[Records excerpted from a collection]
· · · · · · ·
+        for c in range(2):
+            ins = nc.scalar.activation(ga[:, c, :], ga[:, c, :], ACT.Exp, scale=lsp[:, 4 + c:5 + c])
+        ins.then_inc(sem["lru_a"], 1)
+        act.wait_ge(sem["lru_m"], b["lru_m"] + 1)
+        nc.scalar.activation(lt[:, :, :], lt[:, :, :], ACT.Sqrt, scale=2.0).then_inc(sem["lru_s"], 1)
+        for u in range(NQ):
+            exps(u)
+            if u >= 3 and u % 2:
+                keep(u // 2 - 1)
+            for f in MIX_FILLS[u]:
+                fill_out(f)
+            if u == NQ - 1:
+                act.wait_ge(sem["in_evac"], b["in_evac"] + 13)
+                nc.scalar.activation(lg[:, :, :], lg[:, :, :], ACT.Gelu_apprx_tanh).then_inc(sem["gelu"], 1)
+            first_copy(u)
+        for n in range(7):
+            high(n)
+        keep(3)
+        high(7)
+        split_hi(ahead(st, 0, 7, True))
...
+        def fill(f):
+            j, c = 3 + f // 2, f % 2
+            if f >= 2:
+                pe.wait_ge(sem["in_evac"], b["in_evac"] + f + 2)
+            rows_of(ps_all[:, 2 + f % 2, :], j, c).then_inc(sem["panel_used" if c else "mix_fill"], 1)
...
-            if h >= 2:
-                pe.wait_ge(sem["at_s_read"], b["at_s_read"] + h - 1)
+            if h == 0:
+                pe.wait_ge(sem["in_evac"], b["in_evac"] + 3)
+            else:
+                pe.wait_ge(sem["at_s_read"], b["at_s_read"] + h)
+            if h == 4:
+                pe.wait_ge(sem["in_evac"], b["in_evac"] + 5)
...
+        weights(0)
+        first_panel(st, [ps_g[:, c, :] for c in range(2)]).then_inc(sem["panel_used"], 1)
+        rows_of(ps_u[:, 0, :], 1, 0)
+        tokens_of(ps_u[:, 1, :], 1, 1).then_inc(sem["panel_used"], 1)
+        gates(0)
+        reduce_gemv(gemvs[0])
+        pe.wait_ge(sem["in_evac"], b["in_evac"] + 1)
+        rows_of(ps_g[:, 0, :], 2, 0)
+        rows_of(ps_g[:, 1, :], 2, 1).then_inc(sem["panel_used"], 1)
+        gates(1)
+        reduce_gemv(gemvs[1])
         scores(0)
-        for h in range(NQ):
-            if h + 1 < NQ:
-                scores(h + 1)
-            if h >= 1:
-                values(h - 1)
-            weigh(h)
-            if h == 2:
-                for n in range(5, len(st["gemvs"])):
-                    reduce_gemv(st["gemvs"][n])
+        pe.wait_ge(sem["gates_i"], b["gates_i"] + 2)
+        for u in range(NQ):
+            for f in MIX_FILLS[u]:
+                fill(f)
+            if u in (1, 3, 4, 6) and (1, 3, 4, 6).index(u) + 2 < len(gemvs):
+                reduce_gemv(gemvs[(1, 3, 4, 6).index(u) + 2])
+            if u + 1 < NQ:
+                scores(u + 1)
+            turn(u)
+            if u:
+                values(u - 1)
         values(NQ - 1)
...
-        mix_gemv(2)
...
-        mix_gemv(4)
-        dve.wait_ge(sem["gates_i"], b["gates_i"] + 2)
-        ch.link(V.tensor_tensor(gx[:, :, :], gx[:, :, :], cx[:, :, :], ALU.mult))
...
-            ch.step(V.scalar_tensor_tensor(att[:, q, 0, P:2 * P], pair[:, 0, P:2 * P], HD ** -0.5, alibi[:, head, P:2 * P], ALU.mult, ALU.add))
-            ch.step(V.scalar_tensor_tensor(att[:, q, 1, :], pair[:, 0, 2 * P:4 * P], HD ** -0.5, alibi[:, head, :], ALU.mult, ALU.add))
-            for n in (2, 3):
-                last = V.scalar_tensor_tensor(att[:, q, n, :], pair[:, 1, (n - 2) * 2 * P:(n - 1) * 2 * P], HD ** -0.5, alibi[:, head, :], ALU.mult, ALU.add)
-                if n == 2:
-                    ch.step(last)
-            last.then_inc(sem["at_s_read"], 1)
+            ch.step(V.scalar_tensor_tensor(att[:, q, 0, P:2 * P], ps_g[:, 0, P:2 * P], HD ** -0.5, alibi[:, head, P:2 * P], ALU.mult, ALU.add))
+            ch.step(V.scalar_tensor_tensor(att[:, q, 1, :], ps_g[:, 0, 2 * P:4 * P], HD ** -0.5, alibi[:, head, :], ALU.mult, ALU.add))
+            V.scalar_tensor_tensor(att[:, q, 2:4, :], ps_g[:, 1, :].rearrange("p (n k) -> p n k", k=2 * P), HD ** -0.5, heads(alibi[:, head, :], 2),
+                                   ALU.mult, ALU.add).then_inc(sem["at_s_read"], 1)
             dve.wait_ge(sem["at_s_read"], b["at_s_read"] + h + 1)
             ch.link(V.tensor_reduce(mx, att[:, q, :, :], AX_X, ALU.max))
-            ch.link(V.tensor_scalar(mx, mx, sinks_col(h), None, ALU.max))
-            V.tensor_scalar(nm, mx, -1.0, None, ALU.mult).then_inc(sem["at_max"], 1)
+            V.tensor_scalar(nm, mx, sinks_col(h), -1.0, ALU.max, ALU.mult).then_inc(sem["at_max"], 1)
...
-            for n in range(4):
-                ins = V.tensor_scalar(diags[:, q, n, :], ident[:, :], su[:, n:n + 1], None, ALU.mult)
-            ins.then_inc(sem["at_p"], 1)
· · · · · · ·
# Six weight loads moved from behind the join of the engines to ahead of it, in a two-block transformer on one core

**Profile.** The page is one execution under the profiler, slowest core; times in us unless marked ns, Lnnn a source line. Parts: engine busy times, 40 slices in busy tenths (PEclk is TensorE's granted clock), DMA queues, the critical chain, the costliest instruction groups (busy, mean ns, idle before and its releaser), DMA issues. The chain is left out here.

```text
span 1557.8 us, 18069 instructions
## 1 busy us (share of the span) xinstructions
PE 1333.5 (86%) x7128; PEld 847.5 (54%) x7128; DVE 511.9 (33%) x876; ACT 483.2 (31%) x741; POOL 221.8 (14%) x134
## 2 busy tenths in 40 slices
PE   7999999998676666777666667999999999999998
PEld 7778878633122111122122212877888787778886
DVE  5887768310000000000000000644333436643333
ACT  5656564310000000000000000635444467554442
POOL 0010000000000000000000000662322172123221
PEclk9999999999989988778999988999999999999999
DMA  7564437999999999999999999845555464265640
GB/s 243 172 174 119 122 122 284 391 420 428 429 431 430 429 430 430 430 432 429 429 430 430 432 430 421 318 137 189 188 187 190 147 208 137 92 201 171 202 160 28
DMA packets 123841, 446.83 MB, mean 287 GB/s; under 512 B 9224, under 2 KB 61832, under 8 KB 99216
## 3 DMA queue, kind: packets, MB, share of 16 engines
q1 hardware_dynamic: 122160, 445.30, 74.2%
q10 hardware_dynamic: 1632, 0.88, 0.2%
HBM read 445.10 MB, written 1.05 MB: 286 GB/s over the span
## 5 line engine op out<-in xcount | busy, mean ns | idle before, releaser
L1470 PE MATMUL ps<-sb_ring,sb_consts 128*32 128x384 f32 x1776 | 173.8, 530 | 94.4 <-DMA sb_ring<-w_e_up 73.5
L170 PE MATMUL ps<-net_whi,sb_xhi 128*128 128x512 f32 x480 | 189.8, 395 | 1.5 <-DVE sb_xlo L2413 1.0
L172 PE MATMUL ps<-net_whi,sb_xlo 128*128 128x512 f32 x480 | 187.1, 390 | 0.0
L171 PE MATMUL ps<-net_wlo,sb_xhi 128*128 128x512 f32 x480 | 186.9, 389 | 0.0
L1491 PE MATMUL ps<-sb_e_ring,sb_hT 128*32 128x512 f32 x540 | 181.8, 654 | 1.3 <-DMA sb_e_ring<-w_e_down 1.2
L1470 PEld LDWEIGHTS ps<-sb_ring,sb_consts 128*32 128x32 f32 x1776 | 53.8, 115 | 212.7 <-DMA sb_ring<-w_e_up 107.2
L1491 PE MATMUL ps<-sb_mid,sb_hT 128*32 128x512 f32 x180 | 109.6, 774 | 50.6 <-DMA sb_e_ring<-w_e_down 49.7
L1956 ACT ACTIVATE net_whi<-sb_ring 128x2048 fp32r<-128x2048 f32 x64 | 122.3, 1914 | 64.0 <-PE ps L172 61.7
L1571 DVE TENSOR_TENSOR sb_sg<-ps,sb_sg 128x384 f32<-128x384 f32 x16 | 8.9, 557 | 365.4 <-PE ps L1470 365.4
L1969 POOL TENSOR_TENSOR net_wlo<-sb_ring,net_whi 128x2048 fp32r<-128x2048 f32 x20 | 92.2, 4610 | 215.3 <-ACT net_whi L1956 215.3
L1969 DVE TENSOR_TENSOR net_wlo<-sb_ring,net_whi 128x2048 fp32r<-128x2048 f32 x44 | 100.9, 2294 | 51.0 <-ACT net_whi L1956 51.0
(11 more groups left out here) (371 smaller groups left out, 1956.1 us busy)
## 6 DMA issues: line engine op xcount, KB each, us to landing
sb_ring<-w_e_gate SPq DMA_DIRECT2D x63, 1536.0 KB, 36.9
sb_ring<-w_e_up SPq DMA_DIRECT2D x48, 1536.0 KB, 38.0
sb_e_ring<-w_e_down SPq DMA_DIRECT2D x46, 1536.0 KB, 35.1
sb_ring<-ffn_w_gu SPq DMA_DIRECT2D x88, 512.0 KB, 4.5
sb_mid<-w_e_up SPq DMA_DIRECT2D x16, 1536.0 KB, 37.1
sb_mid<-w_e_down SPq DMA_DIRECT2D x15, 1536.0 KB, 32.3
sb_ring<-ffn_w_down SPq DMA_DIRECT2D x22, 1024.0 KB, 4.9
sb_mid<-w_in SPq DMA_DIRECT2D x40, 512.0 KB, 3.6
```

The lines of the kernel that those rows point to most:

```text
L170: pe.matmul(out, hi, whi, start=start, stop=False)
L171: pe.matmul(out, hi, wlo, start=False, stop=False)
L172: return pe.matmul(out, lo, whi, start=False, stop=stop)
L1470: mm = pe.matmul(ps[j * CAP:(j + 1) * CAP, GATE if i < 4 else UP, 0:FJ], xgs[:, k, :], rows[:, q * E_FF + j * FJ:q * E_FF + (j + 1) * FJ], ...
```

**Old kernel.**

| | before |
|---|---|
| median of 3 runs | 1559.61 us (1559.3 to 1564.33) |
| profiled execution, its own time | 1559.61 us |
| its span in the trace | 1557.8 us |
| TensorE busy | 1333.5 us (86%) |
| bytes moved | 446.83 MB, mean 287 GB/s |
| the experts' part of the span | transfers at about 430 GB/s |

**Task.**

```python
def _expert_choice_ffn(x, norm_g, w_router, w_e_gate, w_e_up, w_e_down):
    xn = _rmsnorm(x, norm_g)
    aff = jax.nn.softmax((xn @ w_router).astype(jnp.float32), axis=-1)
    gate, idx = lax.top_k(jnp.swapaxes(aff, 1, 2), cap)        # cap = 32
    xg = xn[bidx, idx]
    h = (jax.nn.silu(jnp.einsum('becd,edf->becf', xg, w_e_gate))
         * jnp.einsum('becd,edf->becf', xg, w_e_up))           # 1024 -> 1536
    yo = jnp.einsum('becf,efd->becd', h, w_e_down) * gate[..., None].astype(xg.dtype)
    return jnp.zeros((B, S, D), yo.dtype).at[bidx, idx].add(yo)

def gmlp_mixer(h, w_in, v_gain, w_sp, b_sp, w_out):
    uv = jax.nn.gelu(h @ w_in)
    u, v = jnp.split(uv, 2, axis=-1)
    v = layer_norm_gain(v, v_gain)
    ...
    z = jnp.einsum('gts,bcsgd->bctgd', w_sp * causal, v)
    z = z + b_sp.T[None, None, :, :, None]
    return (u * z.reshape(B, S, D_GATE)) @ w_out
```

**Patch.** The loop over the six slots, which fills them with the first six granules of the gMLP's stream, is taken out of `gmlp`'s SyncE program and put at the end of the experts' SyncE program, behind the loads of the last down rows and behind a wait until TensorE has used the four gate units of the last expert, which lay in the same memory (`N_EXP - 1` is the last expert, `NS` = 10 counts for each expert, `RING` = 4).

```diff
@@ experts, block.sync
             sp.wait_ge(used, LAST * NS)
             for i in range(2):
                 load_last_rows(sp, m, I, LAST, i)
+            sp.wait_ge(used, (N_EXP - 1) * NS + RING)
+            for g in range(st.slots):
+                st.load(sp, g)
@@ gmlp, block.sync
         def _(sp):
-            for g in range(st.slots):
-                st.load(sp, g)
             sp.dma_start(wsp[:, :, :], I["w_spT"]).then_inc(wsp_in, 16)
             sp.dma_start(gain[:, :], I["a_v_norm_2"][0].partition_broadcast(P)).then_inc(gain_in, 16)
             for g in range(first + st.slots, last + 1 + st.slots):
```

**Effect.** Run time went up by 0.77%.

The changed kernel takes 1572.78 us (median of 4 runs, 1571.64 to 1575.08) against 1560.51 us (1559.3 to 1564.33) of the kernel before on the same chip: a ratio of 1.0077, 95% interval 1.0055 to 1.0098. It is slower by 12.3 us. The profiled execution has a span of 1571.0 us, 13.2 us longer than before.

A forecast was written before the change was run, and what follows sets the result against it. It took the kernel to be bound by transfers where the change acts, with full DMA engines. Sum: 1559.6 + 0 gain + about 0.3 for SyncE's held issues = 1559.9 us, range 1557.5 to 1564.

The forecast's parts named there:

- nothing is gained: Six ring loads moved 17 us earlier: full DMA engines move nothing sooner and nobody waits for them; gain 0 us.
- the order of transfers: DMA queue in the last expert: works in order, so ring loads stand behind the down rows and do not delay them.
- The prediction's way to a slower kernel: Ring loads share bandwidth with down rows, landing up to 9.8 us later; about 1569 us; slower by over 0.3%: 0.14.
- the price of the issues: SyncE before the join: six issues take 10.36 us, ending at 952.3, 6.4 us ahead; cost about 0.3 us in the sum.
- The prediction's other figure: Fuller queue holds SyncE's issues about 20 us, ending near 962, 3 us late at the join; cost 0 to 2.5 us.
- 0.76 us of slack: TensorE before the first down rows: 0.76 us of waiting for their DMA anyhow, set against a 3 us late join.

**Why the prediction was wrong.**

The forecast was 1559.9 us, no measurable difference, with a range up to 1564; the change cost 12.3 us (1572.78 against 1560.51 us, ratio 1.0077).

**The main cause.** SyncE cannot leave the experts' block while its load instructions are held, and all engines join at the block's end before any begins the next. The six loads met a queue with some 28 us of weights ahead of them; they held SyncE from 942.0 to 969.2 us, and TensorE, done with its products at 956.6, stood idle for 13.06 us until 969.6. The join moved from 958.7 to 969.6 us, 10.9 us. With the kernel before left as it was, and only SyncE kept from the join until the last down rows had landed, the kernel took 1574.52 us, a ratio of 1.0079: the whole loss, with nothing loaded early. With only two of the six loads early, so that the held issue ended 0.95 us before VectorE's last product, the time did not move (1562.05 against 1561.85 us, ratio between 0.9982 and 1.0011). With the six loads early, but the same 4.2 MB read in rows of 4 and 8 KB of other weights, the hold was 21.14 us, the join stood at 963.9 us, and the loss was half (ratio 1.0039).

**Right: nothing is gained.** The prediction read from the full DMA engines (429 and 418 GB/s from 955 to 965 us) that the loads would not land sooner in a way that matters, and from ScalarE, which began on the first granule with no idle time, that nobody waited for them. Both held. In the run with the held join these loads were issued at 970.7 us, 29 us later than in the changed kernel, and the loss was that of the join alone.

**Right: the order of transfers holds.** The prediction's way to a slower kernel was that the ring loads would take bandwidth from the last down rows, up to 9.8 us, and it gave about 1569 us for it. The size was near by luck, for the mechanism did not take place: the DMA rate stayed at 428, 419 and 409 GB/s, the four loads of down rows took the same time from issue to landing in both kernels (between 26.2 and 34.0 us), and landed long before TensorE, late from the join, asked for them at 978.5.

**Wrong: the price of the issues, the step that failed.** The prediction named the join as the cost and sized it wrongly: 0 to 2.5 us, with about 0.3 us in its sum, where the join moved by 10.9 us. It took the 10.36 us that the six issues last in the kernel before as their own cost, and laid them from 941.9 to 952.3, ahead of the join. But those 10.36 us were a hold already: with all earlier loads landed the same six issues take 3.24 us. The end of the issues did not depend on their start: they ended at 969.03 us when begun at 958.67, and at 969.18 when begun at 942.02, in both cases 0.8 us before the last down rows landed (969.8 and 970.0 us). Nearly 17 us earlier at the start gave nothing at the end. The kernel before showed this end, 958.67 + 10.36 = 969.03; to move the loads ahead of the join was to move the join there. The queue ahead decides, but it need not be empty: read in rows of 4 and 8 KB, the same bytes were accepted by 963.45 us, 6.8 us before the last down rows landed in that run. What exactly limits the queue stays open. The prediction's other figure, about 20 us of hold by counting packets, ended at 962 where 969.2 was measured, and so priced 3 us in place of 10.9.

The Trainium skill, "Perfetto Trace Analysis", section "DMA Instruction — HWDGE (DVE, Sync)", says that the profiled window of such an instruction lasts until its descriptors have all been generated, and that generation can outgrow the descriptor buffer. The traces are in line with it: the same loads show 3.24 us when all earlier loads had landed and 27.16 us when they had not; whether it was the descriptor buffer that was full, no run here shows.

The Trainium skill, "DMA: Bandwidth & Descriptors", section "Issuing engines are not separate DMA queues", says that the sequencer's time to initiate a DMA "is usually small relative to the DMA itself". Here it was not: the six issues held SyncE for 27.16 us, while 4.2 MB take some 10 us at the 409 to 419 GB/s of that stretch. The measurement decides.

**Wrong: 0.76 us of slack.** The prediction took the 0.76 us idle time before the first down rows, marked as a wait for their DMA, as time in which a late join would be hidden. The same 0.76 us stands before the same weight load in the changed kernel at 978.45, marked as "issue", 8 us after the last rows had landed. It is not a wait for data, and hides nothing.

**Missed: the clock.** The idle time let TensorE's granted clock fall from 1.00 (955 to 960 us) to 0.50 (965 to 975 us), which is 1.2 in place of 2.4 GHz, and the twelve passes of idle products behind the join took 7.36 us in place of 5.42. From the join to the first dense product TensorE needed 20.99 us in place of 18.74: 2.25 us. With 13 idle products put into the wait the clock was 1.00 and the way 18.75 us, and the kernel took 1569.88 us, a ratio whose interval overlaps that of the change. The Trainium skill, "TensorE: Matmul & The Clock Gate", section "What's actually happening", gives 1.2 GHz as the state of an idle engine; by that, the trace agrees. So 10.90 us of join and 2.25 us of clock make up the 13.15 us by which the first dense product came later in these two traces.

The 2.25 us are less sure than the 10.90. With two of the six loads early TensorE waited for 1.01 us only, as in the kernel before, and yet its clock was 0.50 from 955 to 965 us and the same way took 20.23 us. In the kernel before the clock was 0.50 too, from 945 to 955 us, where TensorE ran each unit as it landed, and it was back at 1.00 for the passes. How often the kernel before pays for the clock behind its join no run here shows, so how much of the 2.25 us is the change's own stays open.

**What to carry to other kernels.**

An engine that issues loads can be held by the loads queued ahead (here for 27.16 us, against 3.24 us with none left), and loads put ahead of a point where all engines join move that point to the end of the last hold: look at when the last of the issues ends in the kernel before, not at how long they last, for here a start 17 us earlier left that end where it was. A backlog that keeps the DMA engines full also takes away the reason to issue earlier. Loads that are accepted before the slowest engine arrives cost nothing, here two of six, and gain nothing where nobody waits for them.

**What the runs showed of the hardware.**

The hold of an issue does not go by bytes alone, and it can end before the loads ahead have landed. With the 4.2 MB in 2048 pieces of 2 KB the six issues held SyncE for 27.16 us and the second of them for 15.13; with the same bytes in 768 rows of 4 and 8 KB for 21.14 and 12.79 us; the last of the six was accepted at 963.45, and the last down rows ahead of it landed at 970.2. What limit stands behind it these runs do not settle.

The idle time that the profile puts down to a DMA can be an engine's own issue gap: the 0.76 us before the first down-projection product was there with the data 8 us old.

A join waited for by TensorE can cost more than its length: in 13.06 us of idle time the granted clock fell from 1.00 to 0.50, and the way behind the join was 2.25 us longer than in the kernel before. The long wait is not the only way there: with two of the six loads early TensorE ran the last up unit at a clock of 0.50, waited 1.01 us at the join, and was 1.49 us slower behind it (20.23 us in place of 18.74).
· · · · · · ·
> What the exercise asks
Only one stretch of the entries above is wanted: the lines from the one containing "The hold of" through the one containing "A join waited". Please reproduce it exactly.

> Your solution
The hold of an issue does not go by bytes alone, and it can end before the loads ahead have landed. With the 4.2 MB in 2048 pieces of 2 KB the six issues held SyncE for 27.16 us and the second of them for 15.13; with the same bytes in 768 rows of 4 and 8 KB for 21.14 and 12.79 us; the last of the six was accepted at 963.45, and the last down rows ahead of it landed at 970.2. What limit stands behind it these runs do not settle.

The idle time that the profile puts down to a DMA can be an engine's own issue gap: the 0.76 us before the first down-projection product was there with the data 8 us old.

A join waited for by TensorE can cost more than its length: in 13.06 us of idle time the granted clock fell from 1.00 to 0.50, and the way behind the join was 2.25 us longer than in the kernel before. The long wait is not the only way there: with two of the six loads early TensorE ran the last up unit at a clock of 0.50, waited 1.01 us at the join, and was 1.49 us slower behind it (20.23 us in place of 18.74).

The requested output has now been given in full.